> _WHAT TO DO_
Please return only the lines from the one holding "ROPE_THETA = 10000.0" through the one holding "D_FF, D_MODEL), f32)", exactly as they appear in the records below, both ends included.
== RECORD EXCERPTS ==
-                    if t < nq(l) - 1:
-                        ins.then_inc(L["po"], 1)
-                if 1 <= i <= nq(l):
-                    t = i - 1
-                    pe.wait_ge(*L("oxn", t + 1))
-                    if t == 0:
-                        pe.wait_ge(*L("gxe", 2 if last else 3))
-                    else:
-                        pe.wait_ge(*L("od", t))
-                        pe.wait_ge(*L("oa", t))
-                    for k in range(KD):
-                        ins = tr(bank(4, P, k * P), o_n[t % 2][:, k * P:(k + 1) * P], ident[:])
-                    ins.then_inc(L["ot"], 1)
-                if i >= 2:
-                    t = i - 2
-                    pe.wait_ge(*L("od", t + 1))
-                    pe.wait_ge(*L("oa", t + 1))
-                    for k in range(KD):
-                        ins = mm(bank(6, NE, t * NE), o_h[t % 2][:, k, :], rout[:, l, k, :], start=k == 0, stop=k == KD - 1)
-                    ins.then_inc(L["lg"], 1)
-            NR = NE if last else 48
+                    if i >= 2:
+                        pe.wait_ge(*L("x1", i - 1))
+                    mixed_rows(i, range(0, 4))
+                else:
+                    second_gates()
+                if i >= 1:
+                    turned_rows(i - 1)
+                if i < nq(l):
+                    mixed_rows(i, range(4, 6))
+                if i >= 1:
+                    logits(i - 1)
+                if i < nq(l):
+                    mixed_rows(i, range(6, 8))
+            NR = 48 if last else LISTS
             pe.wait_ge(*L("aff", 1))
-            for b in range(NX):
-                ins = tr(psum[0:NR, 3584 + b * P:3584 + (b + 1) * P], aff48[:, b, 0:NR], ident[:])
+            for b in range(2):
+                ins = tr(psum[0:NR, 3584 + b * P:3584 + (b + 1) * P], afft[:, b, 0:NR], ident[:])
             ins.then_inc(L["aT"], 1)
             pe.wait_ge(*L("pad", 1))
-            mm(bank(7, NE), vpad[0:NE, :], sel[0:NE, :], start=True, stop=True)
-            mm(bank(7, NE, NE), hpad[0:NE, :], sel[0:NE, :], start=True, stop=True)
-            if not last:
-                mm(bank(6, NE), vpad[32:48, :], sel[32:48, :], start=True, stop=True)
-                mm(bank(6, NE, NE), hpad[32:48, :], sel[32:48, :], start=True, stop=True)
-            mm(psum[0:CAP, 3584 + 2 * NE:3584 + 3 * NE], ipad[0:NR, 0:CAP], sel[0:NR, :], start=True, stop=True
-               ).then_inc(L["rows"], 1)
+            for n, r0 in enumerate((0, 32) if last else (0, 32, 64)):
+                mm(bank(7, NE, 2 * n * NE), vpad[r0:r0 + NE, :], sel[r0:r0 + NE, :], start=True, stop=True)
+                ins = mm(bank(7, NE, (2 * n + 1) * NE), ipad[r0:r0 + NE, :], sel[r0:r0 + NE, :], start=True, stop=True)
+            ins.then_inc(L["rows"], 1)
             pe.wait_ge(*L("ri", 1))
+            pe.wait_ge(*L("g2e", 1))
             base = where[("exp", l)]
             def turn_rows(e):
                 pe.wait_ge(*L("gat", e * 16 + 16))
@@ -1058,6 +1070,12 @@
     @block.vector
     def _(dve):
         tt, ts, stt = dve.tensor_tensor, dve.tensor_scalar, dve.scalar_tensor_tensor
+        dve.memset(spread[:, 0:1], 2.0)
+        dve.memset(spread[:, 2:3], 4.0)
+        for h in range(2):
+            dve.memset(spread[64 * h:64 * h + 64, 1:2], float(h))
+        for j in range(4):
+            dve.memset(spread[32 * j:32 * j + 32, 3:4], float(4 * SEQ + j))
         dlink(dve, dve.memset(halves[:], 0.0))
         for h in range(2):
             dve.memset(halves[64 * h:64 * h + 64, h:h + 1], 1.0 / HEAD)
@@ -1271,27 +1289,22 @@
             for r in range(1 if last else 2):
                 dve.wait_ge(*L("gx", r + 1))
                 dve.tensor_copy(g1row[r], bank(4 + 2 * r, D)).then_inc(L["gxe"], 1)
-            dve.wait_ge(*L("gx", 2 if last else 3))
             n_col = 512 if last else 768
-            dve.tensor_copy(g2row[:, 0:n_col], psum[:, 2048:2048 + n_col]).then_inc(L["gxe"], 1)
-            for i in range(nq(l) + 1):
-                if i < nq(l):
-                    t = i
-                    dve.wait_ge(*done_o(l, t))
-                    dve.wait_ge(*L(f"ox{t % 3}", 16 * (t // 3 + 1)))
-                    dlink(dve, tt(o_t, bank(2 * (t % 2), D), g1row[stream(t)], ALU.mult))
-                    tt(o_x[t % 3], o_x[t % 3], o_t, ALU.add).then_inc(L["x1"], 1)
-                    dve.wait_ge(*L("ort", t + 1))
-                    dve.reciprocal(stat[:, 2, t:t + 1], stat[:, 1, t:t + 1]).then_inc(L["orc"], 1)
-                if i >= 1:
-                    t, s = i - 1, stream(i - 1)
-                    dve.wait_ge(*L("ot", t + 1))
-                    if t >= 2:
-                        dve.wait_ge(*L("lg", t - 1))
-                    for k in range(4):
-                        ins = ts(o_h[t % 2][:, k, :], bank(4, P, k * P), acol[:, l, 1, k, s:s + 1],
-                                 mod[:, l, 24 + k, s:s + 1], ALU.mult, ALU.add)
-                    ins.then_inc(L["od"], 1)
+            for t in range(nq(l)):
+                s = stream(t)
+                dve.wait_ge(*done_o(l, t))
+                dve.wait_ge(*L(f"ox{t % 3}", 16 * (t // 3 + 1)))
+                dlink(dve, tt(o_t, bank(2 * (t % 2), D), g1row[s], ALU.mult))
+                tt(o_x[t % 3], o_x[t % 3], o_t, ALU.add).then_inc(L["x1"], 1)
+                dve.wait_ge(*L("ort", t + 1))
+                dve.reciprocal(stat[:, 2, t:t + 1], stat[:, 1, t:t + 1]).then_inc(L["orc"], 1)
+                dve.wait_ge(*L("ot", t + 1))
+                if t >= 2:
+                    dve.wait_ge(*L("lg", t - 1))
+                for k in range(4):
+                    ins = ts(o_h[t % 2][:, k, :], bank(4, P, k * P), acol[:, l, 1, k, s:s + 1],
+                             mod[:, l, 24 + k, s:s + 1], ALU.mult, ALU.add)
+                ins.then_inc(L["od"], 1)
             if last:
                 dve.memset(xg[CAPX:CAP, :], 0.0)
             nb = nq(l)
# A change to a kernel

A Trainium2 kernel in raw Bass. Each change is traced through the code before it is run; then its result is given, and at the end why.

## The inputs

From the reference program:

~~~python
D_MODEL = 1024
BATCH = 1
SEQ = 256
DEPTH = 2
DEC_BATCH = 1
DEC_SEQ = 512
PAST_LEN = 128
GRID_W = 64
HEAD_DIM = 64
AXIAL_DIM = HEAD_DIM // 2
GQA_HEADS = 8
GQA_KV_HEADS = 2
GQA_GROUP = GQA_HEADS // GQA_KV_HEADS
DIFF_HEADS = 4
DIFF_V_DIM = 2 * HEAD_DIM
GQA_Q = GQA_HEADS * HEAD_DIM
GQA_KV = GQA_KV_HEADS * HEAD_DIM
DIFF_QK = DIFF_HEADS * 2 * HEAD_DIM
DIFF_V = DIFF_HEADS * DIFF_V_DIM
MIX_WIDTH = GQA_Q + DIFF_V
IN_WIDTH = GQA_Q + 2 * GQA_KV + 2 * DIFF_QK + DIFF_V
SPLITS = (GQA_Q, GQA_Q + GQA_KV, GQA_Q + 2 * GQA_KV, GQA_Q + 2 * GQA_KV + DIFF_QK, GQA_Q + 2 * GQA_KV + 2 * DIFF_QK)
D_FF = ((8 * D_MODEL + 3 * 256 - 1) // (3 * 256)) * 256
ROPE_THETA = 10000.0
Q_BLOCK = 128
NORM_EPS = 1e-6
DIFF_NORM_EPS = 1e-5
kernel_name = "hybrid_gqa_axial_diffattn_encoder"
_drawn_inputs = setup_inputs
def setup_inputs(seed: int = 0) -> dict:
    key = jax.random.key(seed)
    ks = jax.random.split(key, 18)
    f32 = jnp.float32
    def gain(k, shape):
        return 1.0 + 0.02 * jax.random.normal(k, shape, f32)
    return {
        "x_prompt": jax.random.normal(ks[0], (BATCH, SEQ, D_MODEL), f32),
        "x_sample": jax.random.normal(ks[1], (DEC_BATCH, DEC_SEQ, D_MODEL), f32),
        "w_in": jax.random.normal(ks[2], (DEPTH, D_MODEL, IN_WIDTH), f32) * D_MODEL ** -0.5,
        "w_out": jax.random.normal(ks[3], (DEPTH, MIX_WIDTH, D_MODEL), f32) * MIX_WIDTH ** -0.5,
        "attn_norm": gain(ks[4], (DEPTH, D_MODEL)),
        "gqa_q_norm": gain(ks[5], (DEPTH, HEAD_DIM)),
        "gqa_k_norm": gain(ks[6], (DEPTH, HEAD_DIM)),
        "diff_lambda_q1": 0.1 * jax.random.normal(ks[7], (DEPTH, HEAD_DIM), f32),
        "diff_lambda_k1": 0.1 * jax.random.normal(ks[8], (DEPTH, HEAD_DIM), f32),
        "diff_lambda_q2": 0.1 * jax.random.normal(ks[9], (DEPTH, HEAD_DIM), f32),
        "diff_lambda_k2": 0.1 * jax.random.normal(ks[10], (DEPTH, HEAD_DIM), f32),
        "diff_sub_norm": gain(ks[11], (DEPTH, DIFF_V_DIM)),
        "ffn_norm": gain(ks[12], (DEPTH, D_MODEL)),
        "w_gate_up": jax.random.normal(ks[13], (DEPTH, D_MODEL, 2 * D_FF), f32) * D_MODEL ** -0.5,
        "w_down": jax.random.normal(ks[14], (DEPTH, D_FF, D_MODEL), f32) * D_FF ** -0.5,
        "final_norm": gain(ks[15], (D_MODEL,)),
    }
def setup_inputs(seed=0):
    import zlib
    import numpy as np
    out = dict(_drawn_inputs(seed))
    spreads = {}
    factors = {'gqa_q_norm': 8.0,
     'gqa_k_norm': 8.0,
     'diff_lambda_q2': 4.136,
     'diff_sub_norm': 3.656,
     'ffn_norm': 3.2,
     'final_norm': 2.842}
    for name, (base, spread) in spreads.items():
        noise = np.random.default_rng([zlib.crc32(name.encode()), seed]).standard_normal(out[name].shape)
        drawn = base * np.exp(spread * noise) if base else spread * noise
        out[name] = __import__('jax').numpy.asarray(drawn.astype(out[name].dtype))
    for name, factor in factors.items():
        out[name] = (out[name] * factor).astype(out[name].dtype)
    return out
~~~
===
> _EXERCISE ANSWER_
ROPE_THETA = 10000.0
Q_BLOCK = 128
NORM_EPS = 1e-6
DIFF_NORM_EPS = 1e-5
kernel_name = "hybrid_gqa_axial_diffattn_encoder"
_drawn_inputs = setup_inputs
def setup_inputs(seed: int = 0) -> dict:
    key = jax.random.key(seed)
    ks = jax.random.split(key, 18)
    f32 = jnp.float32
    def gain(k, shape):
        return 1.0 + 0.02 * jax.random.normal(k, shape, f32)
    return {
        "x_prompt": jax.random.normal(ks[0], (BATCH, SEQ, D_MODEL), f32),
        "x_sample": jax.random.normal(ks[1], (DEC_BATCH, DEC_SEQ, D_MODEL), f32),
        "w_in": jax.random.normal(ks[2], (DEPTH, D_MODEL, IN_WIDTH), f32) * D_MODEL ** -0.5,
        "w_out": jax.random.normal(ks[3], (DEPTH, MIX_WIDTH, D_MODEL), f32) * MIX_WIDTH ** -0.5,
        "attn_norm": gain(ks[4], (DEPTH, D_MODEL)),
        "gqa_q_norm": gain(ks[5], (DEPTH, HEAD_DIM)),
        "gqa_k_norm": gain(ks[6], (DEPTH, HEAD_DIM)),
        "diff_lambda_q1": 0.1 * jax.random.normal(ks[7], (DEPTH, HEAD_DIM), f32),
        "diff_lambda_k1": 0.1 * jax.random.normal(ks[8], (DEPTH, HEAD_DIM), f32),
        "diff_lambda_q2": 0.1 * jax.random.normal(ks[9], (DEPTH, HEAD_DIM), f32),
        "diff_lambda_k2": 0.1 * jax.random.normal(ks[10], (DEPTH, HEAD_DIM), f32),
        "diff_sub_norm": gain(ks[11], (DEPTH, DIFF_V_DIM)),
        "ffn_norm": gain(ks[12], (DEPTH, D_MODEL)),
        "w_gate_up": jax.random.normal(ks[13], (DEPTH, D_MODEL, 2 * D_FF), f32) * D_MODEL ** -0.5,
        "w_down": jax.random.normal(ks[14], (DEPTH, D_FF, D_MODEL), f32) * D_FF ** -0.5,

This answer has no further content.